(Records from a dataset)

[Start of Attachment]

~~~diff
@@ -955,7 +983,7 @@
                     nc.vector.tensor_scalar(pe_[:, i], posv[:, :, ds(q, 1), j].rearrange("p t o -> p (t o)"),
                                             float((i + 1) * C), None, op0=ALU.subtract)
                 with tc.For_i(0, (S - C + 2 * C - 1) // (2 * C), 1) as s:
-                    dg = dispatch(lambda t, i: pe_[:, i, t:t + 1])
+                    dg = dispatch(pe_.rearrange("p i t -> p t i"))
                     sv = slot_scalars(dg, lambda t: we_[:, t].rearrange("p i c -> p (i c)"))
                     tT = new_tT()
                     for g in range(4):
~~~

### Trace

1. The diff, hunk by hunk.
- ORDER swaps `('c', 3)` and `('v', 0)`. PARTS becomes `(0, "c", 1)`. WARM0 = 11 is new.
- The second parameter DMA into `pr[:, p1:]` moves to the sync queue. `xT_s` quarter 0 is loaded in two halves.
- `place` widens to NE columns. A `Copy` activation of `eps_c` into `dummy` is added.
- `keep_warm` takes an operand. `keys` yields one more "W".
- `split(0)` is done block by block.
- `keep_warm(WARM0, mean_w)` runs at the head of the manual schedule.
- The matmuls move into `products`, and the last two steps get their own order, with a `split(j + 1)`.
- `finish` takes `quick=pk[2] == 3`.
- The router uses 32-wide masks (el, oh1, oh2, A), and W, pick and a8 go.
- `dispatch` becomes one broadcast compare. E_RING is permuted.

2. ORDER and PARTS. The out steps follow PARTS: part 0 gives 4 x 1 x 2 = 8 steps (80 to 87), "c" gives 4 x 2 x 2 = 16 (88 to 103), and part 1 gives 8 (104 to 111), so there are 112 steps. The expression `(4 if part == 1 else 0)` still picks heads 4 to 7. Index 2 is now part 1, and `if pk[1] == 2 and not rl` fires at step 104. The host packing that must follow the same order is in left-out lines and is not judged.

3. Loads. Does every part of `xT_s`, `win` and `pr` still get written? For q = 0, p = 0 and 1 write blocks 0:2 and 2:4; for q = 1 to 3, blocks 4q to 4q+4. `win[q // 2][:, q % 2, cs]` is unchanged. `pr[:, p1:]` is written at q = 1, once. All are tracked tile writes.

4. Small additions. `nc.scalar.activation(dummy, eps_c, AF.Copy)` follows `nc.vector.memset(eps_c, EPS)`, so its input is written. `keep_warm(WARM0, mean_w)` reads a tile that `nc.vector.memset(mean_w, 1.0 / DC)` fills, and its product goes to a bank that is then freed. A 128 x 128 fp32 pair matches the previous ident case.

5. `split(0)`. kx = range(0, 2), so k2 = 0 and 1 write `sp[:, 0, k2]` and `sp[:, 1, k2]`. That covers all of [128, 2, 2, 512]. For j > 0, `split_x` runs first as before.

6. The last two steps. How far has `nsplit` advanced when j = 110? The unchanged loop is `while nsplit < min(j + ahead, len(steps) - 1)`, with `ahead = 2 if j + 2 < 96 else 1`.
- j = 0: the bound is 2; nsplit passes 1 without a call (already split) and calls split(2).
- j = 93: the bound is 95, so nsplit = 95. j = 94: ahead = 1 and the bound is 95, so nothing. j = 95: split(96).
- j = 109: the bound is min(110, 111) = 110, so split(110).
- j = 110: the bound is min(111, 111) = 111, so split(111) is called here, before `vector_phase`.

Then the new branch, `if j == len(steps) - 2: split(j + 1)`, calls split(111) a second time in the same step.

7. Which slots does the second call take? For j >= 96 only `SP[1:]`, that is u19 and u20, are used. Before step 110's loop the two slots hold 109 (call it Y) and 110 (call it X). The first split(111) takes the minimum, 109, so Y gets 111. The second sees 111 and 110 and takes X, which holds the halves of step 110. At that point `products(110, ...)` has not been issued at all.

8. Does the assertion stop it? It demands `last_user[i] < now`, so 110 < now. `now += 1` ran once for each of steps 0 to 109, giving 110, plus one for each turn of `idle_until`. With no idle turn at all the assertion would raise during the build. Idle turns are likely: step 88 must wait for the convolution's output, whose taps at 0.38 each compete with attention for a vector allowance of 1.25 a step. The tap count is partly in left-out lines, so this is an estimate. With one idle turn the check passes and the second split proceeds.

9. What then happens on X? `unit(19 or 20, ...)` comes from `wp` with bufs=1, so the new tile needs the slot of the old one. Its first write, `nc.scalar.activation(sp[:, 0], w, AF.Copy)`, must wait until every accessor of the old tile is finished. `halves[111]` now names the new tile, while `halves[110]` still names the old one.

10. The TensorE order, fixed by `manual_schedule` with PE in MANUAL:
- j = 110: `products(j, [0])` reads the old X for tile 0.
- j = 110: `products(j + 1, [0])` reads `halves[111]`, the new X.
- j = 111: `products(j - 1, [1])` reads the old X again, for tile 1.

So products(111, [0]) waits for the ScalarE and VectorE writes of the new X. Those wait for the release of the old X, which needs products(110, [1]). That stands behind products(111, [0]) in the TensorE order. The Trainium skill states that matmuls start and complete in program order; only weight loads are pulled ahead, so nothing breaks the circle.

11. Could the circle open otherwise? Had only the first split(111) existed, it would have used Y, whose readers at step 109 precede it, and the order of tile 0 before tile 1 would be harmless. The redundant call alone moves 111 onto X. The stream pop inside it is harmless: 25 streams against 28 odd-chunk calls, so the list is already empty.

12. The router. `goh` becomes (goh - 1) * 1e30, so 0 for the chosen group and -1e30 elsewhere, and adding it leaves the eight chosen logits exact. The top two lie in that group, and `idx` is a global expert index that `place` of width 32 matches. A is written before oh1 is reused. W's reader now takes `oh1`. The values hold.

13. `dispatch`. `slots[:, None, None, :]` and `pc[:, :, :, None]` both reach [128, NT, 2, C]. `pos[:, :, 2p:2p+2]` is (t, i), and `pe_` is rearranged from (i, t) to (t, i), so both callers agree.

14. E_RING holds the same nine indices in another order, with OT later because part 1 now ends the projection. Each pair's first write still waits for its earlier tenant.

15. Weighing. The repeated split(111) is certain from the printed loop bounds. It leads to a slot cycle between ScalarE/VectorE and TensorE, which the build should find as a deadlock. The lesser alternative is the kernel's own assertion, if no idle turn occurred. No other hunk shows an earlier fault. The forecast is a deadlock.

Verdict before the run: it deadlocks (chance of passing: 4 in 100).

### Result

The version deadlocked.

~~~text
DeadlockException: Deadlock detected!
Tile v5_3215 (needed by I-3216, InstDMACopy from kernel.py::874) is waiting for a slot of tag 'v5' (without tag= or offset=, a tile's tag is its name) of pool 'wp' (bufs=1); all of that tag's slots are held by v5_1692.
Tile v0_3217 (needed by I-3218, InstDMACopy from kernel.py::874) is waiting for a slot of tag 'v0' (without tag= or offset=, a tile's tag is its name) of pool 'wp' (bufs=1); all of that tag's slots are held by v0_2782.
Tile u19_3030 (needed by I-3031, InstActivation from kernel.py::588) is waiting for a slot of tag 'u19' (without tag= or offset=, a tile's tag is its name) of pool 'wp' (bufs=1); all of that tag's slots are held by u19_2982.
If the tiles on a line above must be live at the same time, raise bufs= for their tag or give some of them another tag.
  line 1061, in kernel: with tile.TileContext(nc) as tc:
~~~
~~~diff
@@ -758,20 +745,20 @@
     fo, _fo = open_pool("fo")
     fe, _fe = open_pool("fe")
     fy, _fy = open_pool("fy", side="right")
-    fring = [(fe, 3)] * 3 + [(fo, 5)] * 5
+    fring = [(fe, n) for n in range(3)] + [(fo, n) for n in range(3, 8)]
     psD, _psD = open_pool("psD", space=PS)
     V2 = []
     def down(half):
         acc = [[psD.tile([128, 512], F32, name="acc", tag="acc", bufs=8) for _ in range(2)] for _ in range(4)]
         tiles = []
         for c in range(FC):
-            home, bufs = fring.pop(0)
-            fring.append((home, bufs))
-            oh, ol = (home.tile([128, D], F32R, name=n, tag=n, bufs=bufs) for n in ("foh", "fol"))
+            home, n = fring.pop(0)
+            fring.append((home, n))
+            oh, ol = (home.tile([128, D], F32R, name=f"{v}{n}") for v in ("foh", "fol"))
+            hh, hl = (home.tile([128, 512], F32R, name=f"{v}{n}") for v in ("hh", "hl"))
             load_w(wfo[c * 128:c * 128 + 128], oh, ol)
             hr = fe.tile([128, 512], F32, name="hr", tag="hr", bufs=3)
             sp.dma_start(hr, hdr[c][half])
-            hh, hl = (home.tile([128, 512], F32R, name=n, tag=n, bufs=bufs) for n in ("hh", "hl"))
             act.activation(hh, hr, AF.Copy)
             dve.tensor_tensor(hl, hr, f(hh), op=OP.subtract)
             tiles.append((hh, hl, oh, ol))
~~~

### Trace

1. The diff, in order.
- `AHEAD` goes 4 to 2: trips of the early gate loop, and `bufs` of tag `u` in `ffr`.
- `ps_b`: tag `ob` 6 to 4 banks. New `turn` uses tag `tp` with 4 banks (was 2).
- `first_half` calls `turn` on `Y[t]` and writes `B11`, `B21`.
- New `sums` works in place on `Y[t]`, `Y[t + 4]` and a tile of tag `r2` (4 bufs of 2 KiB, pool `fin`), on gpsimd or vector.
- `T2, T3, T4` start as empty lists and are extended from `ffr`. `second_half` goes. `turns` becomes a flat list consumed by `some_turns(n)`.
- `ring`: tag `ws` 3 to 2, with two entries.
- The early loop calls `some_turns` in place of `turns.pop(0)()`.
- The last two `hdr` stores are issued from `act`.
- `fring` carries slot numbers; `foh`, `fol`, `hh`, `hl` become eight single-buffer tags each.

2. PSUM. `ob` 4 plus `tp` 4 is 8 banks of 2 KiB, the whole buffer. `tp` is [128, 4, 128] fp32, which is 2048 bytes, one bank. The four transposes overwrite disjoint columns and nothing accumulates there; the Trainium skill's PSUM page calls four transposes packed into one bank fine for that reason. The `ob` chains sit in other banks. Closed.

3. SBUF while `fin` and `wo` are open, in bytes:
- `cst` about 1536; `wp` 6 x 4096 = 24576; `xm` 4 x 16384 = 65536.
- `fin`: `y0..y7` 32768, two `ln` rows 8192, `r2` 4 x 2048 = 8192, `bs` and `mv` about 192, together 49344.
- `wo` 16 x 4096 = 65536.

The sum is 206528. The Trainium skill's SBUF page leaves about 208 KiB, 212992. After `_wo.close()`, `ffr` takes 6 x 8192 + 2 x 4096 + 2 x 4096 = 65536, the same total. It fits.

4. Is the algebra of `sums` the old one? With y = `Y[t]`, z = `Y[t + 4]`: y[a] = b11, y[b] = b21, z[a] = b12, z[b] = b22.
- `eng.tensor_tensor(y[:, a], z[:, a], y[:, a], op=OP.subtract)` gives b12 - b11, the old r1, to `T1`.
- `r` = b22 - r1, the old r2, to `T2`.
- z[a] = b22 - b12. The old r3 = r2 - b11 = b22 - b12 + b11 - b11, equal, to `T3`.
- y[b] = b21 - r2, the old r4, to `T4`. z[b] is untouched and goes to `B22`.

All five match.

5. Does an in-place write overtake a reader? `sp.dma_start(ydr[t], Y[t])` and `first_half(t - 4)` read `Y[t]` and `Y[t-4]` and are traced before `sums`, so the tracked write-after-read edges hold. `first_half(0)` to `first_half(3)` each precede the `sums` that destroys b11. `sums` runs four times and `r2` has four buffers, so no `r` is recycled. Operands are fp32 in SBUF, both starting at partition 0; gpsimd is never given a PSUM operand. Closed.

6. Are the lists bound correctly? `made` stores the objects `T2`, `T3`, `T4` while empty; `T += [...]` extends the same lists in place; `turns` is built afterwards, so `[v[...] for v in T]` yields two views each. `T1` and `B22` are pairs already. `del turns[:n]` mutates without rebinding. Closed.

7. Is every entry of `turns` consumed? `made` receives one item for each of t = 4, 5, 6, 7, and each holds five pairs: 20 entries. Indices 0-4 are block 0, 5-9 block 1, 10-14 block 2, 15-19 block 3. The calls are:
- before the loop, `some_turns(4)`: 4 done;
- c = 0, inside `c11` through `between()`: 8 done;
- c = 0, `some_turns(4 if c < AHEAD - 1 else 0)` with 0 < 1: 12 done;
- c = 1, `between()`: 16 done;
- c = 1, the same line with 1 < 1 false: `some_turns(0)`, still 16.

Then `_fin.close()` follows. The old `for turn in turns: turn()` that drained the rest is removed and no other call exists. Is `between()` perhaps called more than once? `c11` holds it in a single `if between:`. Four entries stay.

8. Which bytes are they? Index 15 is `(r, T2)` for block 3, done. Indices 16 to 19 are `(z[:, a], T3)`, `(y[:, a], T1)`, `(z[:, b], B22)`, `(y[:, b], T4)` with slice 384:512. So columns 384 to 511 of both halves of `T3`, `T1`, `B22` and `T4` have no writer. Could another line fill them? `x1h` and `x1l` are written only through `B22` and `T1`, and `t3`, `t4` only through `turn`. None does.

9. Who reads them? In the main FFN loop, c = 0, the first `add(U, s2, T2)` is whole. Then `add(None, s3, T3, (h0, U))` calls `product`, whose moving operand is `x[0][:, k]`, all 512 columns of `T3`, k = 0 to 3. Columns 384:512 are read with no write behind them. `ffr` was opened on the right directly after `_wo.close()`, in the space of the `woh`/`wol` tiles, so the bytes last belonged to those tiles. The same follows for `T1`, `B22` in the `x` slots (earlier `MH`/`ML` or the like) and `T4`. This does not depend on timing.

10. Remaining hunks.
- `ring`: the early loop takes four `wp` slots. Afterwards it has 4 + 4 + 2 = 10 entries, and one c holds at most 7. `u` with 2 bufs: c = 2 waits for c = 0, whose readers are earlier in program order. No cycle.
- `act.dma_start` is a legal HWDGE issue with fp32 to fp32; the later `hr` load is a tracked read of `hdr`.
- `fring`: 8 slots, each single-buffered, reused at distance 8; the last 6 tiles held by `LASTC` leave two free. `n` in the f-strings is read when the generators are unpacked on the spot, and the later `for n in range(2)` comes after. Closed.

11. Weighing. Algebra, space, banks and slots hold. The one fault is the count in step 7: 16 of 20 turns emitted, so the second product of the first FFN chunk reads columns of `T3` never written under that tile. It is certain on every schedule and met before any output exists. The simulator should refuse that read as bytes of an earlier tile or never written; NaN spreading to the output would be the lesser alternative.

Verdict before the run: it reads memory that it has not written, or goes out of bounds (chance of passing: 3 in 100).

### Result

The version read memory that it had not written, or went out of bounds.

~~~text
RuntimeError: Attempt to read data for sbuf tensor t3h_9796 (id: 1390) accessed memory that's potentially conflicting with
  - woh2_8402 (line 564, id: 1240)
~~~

[End of Attachment]

## EXERCISE BRIEF
Retype exactly the lines above, from the one with "for tile 1." through the one with "11. Could the", inclusive.

## EXERCISE RESULT
- j = 111: `products(j - 1, [1])` reads the old X again, for tile 1.

So products(111, [0]) waits for the ScalarE and VectorE writes of the new X. Those wait for the release of the old X, which needs products(110, [1]). That stands behind products(111, [0]) in the TensorE order. The Trainium skill states that matmuls start and complete in program order; only weight loads are pulled ahead, so nothing breaks the circle.

11. Could the circle open otherwise? Had only the first split(111) existed, it would have used Y, whose readers at step 109 precede it, and the order of tile 0 before tile 1 would be harmless. The redundant call alone moves 111 onto X. The stream pop inside it is harmless: 25 streams against 28 odd-chunk calls, so the list is already empty.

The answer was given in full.